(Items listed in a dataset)
=-=-=-=-=
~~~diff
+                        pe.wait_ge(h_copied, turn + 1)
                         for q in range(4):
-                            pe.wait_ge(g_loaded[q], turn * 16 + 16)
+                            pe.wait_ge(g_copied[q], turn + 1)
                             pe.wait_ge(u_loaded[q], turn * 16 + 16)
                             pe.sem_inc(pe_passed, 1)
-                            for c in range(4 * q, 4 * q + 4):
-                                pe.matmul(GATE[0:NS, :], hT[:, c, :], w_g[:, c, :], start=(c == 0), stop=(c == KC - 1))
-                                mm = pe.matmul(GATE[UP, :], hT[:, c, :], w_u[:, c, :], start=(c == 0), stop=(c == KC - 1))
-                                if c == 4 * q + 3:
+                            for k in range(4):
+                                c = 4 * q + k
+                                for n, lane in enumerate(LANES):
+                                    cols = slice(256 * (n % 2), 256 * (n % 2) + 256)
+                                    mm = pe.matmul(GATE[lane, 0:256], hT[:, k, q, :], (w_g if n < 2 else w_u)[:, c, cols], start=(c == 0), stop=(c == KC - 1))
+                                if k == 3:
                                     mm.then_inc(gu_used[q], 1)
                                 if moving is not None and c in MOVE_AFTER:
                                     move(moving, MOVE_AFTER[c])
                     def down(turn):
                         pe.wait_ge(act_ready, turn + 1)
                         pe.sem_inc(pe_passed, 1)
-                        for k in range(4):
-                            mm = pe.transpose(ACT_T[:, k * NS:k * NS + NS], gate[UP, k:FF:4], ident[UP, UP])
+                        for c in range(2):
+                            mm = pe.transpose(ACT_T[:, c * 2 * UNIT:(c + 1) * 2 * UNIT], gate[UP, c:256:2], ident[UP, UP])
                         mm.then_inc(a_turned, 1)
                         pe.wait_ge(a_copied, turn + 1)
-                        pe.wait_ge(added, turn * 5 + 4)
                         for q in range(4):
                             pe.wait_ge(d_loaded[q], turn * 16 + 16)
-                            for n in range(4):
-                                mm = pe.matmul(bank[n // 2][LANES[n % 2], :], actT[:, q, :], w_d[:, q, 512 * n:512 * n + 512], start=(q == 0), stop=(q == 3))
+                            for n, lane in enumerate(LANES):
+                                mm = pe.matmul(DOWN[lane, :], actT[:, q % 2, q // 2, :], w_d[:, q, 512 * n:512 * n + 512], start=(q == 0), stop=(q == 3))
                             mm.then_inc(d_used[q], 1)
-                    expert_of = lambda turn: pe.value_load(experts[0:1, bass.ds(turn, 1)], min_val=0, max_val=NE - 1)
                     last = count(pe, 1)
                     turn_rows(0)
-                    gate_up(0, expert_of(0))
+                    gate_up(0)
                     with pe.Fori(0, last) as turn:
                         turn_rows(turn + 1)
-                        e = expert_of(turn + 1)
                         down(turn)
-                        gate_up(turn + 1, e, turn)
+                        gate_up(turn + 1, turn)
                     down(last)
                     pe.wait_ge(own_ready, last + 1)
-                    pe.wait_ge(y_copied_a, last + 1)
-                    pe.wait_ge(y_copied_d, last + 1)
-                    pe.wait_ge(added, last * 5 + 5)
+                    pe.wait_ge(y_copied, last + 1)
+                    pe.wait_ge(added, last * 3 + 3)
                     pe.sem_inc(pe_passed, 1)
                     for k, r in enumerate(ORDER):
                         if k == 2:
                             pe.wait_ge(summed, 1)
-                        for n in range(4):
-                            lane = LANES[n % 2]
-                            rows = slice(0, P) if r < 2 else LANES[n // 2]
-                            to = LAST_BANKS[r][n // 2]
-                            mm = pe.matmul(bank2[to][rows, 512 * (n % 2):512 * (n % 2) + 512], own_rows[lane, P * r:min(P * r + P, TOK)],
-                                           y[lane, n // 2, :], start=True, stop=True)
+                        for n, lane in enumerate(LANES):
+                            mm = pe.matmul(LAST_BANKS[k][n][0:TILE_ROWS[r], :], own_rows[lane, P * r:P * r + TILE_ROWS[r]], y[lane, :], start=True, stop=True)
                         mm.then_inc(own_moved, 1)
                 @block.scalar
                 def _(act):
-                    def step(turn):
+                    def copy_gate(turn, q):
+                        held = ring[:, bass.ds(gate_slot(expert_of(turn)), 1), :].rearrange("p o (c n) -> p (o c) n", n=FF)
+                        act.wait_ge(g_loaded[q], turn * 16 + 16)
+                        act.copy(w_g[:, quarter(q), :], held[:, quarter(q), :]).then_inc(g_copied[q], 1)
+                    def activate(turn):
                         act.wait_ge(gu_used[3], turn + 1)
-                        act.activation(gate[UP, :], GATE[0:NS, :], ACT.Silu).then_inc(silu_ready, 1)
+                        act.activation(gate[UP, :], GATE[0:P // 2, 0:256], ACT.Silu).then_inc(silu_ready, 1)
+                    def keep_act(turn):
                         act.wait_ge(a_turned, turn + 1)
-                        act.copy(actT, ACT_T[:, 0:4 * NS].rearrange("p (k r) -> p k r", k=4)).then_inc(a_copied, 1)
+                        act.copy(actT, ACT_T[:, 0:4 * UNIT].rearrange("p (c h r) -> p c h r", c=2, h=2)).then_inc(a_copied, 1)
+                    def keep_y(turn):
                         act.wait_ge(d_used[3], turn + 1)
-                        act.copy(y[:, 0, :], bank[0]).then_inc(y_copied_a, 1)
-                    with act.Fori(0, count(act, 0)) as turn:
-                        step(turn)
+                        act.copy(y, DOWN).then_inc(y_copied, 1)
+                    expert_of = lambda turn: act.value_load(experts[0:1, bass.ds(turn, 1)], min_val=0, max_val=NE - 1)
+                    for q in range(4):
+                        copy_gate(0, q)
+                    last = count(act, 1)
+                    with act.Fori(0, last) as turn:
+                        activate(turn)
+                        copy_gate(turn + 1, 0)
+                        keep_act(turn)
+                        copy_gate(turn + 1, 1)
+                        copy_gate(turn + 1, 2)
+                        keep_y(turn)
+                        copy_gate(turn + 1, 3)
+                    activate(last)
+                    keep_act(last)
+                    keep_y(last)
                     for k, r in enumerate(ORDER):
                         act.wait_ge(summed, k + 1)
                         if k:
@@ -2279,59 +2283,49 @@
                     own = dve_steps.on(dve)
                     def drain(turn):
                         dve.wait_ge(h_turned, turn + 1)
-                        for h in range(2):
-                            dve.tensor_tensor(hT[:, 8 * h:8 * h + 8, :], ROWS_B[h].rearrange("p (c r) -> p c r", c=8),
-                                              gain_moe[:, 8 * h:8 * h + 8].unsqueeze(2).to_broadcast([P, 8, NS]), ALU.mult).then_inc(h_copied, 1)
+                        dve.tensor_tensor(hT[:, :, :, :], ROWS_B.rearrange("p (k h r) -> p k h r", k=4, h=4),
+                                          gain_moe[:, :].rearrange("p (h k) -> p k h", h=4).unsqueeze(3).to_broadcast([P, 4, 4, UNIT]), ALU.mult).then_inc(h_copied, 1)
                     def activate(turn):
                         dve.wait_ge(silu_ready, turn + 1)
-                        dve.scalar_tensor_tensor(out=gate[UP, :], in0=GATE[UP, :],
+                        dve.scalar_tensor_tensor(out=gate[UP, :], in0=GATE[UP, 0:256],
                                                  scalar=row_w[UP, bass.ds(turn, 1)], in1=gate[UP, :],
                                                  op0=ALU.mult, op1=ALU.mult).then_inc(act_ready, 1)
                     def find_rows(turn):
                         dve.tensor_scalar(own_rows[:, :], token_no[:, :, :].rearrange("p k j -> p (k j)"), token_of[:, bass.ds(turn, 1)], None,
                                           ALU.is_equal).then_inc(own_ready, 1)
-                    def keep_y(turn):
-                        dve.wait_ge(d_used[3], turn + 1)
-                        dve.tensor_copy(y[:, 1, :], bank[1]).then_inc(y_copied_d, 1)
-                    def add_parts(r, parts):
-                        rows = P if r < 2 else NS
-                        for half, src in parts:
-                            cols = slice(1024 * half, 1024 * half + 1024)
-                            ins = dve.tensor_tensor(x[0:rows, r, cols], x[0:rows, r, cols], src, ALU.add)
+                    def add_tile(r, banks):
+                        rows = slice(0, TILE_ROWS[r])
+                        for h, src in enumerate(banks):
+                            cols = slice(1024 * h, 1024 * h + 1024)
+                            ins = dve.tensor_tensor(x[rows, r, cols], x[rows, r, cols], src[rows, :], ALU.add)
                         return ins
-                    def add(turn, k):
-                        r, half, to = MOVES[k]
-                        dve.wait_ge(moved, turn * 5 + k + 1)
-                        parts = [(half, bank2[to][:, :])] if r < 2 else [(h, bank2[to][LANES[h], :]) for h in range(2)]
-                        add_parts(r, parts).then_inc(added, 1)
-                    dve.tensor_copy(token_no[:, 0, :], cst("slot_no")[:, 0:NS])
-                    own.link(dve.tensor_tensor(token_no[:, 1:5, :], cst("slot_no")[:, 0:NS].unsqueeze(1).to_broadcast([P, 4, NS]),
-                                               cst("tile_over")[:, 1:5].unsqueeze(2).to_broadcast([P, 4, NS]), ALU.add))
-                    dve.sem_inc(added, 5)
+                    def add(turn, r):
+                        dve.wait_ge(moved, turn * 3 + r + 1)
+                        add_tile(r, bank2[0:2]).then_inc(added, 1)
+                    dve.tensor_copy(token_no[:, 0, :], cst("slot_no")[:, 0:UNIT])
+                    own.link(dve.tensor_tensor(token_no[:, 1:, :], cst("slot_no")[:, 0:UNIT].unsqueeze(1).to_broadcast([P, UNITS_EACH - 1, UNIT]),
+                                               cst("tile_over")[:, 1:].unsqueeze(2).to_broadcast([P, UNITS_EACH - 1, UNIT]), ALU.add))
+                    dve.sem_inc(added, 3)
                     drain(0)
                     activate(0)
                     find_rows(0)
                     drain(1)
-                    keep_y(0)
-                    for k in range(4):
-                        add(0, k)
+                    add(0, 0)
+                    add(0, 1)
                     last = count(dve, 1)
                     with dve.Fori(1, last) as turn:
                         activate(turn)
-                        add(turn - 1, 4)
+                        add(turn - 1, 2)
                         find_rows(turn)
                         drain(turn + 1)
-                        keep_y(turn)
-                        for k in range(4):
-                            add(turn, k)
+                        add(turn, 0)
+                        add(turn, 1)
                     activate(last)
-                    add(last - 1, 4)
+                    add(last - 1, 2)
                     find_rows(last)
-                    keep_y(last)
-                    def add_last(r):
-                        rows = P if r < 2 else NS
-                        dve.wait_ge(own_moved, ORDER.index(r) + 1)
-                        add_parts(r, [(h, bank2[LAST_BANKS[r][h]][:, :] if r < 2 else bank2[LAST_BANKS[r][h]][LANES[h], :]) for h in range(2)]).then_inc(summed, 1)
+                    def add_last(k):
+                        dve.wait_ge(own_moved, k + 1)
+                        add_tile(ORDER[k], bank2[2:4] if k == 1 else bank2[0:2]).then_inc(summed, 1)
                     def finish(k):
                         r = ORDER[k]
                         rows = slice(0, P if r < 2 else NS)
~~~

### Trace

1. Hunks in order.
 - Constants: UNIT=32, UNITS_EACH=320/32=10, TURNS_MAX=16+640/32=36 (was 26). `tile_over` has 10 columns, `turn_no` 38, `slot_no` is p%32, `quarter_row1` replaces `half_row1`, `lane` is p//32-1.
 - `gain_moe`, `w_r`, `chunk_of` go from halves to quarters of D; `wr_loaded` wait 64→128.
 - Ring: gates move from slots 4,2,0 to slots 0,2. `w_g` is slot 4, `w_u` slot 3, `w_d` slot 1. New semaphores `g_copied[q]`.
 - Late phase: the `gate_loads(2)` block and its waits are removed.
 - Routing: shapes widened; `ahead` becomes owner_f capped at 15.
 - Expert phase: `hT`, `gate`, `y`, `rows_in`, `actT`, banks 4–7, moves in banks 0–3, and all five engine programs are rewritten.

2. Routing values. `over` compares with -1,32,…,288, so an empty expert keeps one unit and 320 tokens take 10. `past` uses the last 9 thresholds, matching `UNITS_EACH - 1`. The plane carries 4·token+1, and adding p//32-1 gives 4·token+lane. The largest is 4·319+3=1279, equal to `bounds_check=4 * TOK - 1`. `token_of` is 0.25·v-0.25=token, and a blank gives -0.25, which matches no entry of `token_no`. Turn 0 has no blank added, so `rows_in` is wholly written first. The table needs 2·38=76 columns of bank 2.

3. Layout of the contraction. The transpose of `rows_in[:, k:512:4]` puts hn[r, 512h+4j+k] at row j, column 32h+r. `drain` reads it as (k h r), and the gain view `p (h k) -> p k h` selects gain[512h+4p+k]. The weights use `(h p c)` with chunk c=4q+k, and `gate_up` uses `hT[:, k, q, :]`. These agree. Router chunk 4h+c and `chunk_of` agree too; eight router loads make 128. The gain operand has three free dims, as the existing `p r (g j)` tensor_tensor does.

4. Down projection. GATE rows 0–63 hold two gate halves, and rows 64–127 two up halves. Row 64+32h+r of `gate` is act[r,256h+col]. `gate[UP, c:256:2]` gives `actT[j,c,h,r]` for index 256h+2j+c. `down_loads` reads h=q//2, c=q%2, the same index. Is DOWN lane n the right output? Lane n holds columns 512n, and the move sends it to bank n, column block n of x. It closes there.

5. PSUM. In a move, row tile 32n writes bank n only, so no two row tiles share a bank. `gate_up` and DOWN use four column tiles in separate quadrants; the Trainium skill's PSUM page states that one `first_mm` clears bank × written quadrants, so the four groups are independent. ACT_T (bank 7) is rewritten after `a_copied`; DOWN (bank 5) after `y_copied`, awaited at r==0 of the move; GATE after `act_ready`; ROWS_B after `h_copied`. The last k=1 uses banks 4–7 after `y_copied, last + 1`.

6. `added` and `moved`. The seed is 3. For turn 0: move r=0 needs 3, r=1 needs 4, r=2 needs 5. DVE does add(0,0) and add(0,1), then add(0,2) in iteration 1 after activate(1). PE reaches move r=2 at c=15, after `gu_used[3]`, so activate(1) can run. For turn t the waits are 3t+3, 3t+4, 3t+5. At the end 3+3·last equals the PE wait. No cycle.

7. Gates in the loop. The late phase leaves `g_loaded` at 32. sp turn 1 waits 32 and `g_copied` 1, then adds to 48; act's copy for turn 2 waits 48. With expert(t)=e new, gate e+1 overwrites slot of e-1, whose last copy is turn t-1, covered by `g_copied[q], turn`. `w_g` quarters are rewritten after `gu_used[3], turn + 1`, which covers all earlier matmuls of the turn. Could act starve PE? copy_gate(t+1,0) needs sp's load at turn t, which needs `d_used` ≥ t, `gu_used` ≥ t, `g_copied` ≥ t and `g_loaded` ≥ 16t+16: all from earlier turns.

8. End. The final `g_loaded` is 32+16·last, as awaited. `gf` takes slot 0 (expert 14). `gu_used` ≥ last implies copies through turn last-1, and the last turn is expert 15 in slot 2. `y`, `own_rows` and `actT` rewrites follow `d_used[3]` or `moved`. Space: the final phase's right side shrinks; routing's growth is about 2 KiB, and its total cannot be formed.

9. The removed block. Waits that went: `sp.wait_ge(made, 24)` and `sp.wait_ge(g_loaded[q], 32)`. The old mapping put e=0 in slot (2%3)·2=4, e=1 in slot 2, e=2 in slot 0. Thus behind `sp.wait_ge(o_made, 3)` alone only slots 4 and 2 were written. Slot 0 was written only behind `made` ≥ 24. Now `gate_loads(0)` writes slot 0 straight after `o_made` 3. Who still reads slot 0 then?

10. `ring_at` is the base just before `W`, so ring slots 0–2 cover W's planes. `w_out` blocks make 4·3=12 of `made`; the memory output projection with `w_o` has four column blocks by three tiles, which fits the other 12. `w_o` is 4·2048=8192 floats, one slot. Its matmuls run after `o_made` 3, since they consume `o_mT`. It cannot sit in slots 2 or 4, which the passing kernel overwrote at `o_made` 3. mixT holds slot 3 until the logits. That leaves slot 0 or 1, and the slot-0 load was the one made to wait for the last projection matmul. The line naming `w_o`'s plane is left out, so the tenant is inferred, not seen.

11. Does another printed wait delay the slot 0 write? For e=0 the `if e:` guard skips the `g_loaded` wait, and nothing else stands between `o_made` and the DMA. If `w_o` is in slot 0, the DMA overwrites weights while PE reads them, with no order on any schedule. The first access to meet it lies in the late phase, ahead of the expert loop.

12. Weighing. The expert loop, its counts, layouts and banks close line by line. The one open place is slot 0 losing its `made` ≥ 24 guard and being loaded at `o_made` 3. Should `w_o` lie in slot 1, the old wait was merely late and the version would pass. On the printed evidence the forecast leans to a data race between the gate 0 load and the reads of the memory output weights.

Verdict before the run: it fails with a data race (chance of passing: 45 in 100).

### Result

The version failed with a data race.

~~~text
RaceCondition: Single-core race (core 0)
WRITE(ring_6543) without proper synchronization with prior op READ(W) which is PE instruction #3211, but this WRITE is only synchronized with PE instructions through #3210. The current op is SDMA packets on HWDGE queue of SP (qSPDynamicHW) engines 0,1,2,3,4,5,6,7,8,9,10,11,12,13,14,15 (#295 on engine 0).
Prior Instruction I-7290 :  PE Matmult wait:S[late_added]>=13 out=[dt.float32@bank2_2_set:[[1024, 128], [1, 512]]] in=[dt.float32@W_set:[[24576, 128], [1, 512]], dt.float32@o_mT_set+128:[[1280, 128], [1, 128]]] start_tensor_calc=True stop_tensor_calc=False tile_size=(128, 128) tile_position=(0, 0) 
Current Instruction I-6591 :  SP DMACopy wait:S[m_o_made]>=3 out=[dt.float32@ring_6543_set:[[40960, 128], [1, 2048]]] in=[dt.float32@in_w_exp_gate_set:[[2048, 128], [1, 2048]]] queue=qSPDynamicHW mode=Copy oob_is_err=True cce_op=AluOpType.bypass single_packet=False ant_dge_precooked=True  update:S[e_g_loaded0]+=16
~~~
=-=-=-=-=
> WHAT NEEDS TO BE DONE:
Look through the entries above; copy every line holding the string "printed".

> SOLUTION TO THIS PROBLEM:
11. Does another printed wait delay the slot 0 write? For e=0 the `if e:` guard skips the `g_loaded` wait, and nothing else stands between `o_made` and the DMA. If `w_o` is in slot 0, the DMA overwrites weights while PE reads them, with no order on any schedule. The first access to meet it lies in the late phase, ahead of the expert loop.
12. Weighing. The expert loop, its counts, layouts and banks close line by line. The one open place is slot 0 losing its `made` ≥ 24 guard and being loaded at `o_made` 3. Should `w_o` lie in slot 1, the old wait was merely late and the version would pass. On the printed evidence the forecast leans to a data race between the gate 0 load and the reads of the memory output weights.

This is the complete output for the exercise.